WHAT TO DO: Beginning with the line that holds "(4,8), (8,12), (12,16)." in the data below, give again every line through the one that holds "and is reordered.", exactly as written.

Segment Start: RECORDS

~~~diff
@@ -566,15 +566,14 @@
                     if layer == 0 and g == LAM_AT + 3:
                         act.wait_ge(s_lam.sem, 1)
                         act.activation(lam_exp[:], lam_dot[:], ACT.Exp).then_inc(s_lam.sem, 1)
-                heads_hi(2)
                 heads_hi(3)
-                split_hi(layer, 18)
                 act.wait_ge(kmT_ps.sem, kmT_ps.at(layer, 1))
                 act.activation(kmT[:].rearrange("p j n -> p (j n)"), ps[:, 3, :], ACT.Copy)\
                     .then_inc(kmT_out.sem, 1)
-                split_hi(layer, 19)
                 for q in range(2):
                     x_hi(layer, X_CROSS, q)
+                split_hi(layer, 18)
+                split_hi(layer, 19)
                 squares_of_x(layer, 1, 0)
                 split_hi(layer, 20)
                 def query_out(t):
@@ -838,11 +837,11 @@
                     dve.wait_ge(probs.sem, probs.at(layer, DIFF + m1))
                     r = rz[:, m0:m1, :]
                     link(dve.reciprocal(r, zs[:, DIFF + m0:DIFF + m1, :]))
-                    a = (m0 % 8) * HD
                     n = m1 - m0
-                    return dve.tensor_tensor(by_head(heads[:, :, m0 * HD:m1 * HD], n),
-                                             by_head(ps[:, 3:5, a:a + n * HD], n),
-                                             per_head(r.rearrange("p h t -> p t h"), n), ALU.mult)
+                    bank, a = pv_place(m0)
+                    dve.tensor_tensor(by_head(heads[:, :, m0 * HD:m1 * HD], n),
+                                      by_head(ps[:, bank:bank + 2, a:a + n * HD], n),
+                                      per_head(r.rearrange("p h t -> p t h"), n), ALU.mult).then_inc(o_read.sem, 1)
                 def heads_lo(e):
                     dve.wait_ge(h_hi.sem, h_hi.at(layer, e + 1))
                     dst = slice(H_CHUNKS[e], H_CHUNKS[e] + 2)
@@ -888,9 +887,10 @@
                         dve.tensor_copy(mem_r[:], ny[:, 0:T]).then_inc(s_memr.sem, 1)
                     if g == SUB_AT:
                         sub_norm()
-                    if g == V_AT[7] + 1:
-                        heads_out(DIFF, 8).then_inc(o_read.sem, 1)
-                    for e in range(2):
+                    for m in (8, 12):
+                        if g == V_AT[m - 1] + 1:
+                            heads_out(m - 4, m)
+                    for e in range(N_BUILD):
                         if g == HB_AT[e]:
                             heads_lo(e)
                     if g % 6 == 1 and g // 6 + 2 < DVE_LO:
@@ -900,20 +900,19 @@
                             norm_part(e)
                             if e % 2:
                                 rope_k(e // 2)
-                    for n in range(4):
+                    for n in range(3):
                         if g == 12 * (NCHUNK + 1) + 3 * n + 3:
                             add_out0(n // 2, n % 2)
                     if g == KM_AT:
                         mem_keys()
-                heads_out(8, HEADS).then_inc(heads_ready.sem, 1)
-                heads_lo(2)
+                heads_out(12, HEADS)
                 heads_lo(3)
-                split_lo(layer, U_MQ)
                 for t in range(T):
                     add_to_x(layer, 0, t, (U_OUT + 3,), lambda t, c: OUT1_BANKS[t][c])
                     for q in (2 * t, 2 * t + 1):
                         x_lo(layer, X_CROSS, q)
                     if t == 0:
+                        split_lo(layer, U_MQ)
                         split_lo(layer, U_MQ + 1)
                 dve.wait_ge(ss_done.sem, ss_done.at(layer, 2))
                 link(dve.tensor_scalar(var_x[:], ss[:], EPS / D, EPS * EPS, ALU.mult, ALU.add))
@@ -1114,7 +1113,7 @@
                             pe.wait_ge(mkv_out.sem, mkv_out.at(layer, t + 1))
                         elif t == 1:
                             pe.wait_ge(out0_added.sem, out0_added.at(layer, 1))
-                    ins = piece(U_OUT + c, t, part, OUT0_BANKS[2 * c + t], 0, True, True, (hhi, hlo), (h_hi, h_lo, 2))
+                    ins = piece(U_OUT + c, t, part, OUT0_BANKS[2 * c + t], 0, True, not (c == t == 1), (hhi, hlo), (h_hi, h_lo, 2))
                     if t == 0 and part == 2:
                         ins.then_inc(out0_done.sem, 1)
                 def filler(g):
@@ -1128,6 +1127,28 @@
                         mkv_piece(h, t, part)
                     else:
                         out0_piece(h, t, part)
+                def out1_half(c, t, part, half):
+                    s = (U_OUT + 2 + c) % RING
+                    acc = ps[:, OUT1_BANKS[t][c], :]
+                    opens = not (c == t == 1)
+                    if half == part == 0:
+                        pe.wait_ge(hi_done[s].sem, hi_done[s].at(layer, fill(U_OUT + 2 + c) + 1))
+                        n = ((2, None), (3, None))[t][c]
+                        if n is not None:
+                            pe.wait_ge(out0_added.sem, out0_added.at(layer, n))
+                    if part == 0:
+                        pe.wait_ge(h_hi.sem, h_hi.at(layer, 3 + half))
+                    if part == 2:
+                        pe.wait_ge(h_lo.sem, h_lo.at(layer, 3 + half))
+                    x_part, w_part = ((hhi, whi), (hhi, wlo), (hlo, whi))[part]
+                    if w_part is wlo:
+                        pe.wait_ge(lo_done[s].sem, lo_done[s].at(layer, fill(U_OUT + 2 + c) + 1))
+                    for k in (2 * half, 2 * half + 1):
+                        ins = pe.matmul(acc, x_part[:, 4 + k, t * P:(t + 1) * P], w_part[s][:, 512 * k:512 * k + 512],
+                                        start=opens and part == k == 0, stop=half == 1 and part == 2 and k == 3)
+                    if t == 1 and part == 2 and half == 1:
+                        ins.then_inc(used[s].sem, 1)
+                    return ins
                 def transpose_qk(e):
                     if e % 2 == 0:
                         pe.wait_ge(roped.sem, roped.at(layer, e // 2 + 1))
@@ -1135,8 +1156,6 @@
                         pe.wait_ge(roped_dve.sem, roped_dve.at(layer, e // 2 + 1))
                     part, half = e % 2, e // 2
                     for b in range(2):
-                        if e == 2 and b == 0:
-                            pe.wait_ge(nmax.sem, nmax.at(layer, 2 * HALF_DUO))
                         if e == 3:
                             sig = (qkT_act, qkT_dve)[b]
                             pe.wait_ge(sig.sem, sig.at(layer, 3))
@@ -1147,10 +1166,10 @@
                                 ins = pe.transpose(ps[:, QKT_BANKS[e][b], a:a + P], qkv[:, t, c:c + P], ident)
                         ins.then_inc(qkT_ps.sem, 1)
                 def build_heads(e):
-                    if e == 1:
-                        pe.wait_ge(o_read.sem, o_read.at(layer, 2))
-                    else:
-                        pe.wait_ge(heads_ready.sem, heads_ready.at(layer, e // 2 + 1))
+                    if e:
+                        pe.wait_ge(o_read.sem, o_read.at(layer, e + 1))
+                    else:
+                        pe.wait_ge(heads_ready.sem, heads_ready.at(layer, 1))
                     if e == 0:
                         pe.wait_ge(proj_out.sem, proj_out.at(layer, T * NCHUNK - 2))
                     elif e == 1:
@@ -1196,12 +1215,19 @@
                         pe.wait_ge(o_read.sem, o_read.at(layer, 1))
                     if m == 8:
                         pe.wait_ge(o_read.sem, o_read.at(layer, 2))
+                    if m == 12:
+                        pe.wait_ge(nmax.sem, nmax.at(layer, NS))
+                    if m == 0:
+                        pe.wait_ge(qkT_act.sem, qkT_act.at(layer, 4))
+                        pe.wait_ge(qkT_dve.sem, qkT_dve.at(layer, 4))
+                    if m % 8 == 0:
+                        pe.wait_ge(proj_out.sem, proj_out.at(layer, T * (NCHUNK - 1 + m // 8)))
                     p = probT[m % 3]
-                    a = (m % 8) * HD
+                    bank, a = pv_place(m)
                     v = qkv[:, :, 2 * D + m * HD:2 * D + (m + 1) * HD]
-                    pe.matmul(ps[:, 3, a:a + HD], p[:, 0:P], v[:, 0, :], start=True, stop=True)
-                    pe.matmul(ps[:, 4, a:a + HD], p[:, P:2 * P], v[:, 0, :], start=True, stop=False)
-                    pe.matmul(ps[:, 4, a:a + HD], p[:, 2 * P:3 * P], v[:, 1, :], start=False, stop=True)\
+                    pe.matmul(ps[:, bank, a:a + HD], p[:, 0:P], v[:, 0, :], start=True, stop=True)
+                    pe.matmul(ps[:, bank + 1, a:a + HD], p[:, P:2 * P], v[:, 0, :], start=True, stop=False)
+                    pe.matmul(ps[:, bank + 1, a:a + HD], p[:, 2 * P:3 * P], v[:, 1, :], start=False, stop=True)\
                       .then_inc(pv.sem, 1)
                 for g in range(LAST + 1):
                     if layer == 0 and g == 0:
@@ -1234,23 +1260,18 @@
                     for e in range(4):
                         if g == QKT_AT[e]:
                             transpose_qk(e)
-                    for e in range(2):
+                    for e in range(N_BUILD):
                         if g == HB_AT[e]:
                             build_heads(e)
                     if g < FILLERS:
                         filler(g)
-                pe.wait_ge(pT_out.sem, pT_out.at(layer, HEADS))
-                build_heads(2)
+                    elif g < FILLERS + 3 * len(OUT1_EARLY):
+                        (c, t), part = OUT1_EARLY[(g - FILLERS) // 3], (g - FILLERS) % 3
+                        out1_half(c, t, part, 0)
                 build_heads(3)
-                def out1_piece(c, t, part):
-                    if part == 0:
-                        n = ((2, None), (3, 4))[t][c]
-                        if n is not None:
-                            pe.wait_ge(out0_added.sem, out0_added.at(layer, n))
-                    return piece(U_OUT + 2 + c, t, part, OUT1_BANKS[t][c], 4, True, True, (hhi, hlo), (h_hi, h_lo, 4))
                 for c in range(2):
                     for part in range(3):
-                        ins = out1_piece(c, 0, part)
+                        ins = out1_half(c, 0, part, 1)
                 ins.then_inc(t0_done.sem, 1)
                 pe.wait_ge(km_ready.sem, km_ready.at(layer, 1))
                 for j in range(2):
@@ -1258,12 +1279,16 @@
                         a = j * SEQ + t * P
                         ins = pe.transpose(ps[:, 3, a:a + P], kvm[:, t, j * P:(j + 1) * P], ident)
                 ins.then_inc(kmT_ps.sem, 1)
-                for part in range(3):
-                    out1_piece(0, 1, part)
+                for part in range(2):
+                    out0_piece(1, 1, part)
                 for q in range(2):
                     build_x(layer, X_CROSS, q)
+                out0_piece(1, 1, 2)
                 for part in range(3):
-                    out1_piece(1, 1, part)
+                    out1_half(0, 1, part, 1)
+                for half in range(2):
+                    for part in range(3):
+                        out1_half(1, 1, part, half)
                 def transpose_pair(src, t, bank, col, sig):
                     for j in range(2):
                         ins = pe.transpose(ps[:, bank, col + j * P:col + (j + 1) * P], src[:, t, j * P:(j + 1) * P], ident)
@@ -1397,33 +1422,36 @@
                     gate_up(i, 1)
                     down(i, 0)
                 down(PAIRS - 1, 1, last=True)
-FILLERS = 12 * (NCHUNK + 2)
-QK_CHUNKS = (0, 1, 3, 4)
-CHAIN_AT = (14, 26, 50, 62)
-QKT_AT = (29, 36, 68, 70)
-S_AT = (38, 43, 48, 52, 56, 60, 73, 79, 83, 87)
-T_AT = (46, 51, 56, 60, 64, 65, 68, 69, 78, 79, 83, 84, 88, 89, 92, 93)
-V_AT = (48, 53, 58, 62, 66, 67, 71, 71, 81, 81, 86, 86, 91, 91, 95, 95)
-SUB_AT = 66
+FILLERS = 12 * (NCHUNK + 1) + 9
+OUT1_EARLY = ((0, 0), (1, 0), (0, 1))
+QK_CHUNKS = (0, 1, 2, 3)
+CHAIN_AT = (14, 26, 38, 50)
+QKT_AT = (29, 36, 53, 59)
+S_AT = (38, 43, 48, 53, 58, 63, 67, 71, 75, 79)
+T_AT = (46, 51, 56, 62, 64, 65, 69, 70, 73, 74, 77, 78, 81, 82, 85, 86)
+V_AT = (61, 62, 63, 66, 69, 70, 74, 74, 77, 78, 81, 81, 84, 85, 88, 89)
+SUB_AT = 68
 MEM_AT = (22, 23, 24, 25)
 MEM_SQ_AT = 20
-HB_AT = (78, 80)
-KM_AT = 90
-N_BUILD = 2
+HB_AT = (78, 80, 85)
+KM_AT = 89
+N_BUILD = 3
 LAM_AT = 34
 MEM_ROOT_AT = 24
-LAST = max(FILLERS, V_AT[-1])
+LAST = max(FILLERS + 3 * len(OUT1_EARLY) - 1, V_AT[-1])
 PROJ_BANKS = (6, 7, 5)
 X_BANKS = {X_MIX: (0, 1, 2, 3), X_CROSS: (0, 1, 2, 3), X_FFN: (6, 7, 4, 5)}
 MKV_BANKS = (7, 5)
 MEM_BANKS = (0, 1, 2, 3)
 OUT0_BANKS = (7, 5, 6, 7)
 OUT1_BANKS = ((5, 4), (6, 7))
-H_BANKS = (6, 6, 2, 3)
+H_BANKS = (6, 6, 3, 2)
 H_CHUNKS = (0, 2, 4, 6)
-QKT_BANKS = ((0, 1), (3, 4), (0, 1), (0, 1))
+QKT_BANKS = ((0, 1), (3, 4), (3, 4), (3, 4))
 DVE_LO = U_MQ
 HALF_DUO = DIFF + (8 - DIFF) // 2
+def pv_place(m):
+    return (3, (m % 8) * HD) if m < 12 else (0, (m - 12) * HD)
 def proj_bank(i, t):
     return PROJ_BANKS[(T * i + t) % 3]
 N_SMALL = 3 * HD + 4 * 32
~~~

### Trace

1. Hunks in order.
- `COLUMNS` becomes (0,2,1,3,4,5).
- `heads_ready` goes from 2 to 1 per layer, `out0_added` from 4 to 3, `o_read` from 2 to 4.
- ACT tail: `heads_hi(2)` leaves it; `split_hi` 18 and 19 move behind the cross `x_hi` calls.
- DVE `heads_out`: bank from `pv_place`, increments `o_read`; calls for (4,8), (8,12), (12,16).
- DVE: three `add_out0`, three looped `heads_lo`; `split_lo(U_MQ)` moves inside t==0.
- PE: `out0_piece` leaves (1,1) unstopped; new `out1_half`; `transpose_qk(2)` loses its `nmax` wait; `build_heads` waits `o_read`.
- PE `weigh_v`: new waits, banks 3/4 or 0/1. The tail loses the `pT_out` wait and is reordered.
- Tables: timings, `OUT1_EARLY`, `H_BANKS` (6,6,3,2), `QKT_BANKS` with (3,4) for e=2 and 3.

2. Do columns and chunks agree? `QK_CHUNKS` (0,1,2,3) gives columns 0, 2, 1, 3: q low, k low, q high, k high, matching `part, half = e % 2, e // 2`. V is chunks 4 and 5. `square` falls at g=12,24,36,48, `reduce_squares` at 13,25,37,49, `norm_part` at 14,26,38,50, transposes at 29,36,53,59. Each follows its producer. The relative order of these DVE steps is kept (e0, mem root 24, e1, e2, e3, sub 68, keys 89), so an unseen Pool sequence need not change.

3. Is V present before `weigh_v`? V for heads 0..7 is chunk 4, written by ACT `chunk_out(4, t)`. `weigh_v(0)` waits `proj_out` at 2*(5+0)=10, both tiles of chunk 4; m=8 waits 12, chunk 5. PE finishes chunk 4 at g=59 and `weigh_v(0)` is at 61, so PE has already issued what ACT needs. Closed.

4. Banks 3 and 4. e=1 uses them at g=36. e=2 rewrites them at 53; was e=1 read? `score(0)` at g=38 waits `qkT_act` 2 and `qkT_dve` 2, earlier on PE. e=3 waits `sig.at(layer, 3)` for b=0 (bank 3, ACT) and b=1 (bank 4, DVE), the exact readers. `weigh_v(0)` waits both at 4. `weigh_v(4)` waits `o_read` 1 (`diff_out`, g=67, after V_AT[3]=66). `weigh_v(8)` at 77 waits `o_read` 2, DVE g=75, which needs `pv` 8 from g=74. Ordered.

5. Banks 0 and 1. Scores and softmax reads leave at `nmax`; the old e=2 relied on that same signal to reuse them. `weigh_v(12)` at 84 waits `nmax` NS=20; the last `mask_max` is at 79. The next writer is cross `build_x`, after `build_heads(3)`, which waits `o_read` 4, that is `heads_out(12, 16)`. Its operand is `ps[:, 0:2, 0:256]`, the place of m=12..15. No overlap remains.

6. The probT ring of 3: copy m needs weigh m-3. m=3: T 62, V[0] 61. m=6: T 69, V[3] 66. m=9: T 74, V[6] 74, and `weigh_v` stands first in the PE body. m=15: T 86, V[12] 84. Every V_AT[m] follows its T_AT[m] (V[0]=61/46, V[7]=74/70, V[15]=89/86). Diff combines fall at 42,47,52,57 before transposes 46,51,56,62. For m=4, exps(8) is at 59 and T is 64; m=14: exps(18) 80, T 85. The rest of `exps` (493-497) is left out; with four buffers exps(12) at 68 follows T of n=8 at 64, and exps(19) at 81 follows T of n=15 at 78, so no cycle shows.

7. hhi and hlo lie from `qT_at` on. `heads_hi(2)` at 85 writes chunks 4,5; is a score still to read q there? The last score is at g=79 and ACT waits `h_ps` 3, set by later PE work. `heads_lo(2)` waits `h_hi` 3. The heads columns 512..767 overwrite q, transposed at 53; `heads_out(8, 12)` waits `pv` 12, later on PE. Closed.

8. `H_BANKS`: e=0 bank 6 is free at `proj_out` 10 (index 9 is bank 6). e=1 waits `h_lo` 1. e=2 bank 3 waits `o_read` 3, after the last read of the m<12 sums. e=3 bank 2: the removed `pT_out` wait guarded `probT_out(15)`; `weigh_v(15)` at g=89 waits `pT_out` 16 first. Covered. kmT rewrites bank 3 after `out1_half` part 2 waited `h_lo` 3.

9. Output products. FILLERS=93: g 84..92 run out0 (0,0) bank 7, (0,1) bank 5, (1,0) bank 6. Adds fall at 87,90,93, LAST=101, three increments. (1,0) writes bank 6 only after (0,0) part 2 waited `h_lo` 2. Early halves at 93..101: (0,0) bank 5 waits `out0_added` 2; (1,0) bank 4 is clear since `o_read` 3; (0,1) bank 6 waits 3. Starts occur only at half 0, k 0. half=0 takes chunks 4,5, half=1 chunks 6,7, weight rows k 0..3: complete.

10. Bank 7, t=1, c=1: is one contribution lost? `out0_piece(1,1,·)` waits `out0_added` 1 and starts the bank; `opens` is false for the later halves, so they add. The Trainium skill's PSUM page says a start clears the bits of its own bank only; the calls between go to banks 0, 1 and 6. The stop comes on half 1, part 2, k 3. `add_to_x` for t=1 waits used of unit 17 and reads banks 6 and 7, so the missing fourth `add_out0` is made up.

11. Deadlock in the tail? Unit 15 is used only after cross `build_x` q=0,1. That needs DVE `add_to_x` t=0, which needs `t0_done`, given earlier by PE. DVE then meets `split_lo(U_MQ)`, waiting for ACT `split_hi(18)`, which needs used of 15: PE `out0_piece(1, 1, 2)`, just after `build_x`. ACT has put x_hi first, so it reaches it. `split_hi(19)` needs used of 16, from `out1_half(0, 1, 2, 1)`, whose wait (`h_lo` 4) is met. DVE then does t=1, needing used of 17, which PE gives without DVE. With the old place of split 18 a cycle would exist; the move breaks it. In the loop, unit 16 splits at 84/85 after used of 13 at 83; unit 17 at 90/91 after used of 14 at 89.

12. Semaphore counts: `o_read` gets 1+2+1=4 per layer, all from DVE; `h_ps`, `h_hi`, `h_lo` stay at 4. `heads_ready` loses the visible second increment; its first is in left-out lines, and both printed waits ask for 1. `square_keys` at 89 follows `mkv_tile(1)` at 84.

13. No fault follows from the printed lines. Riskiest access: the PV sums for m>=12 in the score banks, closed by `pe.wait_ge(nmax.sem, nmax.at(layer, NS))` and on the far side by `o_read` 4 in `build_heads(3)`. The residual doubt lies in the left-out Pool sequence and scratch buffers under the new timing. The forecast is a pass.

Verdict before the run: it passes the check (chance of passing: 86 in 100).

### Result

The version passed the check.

Segment End: RECORDS

RESULT FOR THIS TASK:
- DVE `heads_out`: bank from `pv_place`, increments `o_read`; calls for (4,8), (8,12), (12,16).
- DVE: three `add_out0`, three looped `heads_lo`; `split_lo(U_MQ)` moves inside t==0.
- PE: `out0_piece` leaves (1,1) unstopped; new `out1_half`; `transpose_qk(2)` loses its `nmax` wait; `build_heads` waits `o_read`.
- PE `weigh_v`: new waits, banks 3/4 or 0/1. The tail loses the `pT_out` wait and is reordered.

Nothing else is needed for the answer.